[Your goal] From the records below, copy the lines that include "while".

Provided data section start

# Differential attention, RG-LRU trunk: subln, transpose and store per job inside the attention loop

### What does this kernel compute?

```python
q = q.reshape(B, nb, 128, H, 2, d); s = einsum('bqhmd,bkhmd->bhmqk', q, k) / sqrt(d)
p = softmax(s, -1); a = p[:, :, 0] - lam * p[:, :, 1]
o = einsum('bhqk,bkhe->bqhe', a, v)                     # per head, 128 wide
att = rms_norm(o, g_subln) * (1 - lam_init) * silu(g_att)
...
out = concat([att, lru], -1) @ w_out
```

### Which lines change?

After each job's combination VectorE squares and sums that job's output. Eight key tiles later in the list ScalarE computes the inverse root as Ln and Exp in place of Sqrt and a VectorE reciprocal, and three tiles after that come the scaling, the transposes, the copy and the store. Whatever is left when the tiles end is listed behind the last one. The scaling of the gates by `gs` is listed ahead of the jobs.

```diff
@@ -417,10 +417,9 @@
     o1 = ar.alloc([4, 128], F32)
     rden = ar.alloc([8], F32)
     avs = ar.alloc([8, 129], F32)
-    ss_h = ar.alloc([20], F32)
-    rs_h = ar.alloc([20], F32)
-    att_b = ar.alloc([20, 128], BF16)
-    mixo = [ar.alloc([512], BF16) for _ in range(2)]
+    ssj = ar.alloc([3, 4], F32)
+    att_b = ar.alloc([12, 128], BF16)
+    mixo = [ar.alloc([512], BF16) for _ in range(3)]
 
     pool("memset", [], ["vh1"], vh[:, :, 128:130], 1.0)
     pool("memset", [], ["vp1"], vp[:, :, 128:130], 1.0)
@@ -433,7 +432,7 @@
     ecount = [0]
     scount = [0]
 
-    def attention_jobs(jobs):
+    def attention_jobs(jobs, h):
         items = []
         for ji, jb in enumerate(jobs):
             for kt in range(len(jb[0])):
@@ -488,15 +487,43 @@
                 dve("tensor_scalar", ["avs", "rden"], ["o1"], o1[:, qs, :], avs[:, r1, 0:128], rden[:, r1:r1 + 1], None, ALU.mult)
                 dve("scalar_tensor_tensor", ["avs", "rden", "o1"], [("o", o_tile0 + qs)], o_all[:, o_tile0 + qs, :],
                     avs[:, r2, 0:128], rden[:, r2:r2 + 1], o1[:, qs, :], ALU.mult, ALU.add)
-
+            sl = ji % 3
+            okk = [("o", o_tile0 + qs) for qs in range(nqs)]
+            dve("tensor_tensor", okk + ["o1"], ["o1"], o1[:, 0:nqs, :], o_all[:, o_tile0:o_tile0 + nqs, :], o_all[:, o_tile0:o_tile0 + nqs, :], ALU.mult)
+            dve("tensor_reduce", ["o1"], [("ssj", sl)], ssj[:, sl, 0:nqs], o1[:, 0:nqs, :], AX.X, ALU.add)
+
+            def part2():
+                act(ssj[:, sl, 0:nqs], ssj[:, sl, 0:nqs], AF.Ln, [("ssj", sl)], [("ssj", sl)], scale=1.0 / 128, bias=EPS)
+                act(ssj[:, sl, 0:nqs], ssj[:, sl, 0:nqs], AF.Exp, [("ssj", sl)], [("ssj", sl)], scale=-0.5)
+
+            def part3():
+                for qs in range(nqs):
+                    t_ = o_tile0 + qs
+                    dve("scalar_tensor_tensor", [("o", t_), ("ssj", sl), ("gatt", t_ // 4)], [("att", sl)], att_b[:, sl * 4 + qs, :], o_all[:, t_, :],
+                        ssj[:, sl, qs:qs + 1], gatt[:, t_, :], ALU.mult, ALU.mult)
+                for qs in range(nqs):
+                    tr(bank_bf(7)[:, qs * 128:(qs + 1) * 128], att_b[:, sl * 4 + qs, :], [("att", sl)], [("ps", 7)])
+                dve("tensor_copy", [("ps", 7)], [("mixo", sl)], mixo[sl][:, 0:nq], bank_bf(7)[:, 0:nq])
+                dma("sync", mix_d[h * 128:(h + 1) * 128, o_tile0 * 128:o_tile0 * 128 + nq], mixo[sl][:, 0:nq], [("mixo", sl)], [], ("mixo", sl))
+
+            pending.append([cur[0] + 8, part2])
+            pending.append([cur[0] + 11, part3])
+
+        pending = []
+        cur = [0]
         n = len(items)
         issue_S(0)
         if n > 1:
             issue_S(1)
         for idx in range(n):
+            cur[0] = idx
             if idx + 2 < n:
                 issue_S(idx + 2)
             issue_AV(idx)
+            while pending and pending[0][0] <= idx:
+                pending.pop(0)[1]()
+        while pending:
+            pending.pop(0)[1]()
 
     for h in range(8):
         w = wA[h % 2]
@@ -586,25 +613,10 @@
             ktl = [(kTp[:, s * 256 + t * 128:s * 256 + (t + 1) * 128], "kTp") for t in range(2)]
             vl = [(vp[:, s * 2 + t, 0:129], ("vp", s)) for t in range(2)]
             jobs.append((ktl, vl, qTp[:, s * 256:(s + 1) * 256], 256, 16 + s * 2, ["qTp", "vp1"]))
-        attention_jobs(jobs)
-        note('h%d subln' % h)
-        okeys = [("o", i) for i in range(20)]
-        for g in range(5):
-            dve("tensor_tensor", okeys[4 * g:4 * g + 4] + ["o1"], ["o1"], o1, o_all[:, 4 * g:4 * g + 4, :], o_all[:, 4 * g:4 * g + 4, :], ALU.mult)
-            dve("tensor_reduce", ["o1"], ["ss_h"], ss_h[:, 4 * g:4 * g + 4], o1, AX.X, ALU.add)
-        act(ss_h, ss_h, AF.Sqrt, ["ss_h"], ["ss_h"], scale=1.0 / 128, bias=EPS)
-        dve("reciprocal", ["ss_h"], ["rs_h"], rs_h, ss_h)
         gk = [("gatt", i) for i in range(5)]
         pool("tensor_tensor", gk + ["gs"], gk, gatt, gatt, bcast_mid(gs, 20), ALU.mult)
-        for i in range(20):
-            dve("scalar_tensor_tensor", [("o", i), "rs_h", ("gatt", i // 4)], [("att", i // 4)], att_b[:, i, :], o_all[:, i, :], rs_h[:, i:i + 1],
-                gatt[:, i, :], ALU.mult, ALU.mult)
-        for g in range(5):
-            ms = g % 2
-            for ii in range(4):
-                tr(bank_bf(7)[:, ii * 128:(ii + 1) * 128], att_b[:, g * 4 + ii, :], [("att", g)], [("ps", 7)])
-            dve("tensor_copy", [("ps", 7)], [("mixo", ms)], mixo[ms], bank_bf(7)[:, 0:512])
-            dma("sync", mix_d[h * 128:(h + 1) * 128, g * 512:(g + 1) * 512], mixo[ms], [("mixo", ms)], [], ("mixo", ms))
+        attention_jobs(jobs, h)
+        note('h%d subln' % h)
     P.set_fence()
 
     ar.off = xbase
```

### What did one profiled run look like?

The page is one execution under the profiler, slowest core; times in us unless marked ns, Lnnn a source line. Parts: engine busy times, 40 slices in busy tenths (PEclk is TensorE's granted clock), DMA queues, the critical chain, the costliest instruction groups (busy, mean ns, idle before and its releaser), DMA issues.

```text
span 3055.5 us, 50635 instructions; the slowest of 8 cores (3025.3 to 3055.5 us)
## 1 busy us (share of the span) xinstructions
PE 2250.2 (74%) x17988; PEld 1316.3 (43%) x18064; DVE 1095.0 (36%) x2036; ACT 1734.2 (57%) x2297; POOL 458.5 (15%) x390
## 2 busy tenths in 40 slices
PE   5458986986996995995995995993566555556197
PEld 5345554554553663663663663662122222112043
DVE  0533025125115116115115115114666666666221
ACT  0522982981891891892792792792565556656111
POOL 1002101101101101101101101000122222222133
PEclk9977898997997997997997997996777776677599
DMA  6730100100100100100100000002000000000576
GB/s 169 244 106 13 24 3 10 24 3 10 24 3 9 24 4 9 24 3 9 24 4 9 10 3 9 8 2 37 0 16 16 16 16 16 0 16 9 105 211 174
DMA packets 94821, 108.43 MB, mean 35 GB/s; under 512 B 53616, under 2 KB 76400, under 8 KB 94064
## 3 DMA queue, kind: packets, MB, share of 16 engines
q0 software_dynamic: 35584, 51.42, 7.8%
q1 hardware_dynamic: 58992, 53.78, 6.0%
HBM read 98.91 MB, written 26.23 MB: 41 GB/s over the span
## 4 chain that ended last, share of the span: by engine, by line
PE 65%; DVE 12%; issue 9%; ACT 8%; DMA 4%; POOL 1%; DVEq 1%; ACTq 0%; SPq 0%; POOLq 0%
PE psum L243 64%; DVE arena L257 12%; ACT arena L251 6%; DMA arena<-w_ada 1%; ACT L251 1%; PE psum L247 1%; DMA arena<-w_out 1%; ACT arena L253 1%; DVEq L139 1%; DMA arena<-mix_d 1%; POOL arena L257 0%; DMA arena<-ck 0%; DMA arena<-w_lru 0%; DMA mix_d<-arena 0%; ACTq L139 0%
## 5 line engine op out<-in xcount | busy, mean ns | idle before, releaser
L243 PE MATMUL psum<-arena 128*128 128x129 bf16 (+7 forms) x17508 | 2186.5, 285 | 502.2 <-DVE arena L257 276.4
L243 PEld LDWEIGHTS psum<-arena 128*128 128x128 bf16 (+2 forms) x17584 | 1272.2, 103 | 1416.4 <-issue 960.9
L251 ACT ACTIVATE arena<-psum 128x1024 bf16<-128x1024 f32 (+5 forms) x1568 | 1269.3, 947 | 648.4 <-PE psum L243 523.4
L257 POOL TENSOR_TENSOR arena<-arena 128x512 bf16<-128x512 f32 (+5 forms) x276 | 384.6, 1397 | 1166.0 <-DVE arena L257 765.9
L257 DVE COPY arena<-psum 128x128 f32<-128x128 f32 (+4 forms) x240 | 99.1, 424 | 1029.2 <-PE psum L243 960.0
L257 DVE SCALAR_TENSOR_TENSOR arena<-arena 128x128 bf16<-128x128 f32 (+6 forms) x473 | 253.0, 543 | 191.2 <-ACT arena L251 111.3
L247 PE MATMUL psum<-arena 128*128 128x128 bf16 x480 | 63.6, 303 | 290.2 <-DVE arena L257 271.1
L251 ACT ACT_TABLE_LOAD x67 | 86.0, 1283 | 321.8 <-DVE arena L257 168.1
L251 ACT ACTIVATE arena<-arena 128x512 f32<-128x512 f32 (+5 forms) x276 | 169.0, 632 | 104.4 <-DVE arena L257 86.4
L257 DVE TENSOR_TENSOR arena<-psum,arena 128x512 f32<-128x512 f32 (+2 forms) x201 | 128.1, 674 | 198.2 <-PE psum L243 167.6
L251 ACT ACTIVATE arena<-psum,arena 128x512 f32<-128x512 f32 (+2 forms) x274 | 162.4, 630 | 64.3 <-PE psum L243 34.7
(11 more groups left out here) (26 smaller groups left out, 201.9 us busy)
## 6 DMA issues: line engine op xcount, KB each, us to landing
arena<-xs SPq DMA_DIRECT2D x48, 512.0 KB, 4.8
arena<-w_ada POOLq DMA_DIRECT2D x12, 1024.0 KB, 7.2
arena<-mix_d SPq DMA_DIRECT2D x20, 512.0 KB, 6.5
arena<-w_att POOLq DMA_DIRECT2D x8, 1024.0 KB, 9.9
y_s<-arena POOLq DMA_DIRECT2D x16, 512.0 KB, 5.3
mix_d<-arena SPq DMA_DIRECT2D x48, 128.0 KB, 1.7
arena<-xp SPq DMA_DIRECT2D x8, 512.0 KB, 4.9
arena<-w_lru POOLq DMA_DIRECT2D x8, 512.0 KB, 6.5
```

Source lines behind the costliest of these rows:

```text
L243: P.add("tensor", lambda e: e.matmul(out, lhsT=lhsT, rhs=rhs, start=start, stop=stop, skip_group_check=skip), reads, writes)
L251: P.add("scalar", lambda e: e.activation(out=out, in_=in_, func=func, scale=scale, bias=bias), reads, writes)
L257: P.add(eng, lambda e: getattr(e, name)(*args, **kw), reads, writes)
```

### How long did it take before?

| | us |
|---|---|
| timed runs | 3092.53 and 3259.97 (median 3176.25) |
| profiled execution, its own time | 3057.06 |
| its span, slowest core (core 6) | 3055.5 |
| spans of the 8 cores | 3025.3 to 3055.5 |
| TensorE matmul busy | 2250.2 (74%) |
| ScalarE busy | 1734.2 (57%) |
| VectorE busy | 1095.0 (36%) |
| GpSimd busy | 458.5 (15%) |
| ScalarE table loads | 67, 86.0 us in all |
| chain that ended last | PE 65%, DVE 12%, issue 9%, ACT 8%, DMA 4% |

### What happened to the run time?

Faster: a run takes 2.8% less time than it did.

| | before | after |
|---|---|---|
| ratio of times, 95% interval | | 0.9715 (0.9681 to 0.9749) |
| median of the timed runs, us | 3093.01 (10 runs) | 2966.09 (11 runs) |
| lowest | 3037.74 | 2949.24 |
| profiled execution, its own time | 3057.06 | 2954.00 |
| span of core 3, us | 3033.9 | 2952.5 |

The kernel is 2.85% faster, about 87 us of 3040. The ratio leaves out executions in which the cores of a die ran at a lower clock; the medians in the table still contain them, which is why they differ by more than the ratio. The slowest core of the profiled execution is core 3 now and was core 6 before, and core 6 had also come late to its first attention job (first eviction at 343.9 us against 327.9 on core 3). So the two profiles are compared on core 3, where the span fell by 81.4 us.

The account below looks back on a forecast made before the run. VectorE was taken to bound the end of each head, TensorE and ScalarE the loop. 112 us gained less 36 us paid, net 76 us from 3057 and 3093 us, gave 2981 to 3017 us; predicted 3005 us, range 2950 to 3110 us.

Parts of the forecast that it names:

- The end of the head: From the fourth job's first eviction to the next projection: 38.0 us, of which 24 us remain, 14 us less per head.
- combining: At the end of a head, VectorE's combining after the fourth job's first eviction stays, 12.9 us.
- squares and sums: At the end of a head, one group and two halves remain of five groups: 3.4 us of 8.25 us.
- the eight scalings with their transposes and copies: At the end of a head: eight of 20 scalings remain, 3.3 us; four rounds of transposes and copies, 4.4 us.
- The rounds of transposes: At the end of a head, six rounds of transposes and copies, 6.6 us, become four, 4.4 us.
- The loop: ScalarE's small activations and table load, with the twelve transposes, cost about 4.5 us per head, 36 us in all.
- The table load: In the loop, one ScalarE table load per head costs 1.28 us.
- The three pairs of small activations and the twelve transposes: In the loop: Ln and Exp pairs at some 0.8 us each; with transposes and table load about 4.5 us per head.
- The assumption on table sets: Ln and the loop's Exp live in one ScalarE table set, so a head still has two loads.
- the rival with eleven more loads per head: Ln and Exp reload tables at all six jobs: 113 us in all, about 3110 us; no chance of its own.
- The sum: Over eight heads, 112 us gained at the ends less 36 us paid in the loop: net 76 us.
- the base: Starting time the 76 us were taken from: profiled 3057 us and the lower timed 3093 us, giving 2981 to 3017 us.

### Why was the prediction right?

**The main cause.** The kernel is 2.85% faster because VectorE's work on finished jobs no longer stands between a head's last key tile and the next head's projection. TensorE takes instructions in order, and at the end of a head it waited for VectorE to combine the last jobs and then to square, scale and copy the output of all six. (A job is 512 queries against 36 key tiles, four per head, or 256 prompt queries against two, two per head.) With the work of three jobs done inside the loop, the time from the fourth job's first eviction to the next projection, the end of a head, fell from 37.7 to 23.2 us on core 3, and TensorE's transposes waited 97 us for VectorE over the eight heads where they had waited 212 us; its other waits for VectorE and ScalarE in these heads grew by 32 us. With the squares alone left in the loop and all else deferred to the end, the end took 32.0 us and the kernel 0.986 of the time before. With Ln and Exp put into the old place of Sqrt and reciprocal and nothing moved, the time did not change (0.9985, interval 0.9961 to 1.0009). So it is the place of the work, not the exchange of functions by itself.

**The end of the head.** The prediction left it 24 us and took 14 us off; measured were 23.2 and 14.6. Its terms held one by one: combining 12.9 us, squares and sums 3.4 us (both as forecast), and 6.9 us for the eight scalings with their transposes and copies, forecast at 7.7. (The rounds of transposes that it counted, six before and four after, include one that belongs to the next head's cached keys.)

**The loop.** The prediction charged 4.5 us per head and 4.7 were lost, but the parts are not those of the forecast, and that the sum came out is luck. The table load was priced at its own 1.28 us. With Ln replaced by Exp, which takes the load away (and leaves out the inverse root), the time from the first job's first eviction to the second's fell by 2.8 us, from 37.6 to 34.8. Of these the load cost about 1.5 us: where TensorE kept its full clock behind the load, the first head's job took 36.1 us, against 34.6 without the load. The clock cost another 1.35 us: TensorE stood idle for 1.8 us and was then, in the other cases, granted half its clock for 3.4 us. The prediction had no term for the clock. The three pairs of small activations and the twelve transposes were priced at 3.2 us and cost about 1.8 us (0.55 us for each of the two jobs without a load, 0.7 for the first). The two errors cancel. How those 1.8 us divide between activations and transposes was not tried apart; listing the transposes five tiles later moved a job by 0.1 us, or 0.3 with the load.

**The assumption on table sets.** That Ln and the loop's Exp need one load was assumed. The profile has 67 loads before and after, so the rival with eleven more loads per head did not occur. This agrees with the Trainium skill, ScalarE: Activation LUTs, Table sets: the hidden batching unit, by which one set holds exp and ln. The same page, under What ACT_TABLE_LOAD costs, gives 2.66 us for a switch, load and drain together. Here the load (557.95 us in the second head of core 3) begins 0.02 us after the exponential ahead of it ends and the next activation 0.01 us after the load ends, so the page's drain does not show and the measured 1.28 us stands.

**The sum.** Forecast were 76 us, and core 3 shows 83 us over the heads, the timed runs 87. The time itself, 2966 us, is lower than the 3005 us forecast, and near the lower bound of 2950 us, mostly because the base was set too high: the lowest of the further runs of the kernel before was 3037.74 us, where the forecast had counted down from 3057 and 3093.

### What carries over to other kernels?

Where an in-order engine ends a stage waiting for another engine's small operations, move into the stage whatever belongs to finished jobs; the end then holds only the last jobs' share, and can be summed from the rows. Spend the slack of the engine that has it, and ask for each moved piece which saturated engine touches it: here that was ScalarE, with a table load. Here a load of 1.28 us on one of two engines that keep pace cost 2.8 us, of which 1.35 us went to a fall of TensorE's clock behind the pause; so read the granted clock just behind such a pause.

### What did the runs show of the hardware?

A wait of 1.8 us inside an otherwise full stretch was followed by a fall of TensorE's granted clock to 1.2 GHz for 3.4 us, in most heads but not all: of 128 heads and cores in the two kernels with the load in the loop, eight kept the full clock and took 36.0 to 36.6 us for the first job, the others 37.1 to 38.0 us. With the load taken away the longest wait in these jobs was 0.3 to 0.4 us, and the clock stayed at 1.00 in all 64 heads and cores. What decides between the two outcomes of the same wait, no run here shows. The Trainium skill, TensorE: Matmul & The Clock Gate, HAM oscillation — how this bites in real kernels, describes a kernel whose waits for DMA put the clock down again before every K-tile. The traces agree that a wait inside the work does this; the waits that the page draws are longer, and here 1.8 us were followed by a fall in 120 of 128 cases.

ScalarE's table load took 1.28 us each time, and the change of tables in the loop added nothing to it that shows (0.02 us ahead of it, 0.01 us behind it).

Provided data section end

[Answer space]
+            while pending and pending[0][0] <= idx:
+        while pending:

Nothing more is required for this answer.